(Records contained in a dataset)
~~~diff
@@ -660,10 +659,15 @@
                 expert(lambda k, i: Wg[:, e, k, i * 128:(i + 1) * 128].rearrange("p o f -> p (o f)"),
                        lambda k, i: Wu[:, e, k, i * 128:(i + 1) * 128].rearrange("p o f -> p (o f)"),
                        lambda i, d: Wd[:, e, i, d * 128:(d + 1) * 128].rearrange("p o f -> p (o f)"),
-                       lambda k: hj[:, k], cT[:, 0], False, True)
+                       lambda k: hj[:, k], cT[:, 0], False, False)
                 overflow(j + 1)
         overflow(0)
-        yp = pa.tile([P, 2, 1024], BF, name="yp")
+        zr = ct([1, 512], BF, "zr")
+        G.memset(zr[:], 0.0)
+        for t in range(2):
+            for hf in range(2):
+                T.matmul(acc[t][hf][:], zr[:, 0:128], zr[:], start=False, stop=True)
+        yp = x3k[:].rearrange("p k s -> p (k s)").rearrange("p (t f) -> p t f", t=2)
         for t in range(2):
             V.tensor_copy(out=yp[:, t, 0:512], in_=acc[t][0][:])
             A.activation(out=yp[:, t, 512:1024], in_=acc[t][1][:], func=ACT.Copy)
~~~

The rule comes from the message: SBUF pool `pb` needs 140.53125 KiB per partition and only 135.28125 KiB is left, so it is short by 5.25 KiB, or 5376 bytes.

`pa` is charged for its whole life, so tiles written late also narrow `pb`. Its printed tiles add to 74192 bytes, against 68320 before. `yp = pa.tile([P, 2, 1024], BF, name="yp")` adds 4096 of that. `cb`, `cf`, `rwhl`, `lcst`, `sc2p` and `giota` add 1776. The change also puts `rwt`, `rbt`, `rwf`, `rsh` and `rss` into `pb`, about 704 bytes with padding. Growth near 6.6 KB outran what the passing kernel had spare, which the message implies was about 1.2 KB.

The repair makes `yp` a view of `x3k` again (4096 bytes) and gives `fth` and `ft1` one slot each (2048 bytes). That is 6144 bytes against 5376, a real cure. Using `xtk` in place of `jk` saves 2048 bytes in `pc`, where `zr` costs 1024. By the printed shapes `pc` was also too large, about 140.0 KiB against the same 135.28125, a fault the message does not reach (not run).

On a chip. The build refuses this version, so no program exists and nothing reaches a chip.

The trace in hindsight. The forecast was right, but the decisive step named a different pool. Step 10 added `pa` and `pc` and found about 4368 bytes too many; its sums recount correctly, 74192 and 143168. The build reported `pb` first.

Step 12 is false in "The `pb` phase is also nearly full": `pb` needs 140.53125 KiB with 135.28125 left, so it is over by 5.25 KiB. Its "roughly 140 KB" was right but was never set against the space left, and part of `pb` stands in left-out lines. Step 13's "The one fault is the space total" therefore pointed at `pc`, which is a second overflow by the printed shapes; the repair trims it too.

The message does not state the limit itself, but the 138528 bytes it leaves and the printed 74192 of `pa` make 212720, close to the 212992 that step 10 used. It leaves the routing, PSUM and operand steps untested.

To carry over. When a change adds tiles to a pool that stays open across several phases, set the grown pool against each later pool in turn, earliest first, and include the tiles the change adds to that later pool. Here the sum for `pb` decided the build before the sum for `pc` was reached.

= Exercise prompt =
If a line in the data contains the string "left", copy it.

= Result of the task =
The rule comes from the message: SBUF pool `pb` needs 140.53125 KiB per partition and only 135.28125 KiB is left, so it is short by 5.25 KiB, or 5376 bytes.
Step 12 is false in "The `pb` phase is also nearly full": `pb` needs 140.53125 KiB with 135.28125 left, so it is over by 5.25 KiB. Its "roughly 140 KB" was right but was never set against the space left, and part of `pb` stands in left-out lines. Step 13's "The one fault is the space total" therefore pointed at `pc`, which is a second overflow by the printed shapes; the repair trims it too.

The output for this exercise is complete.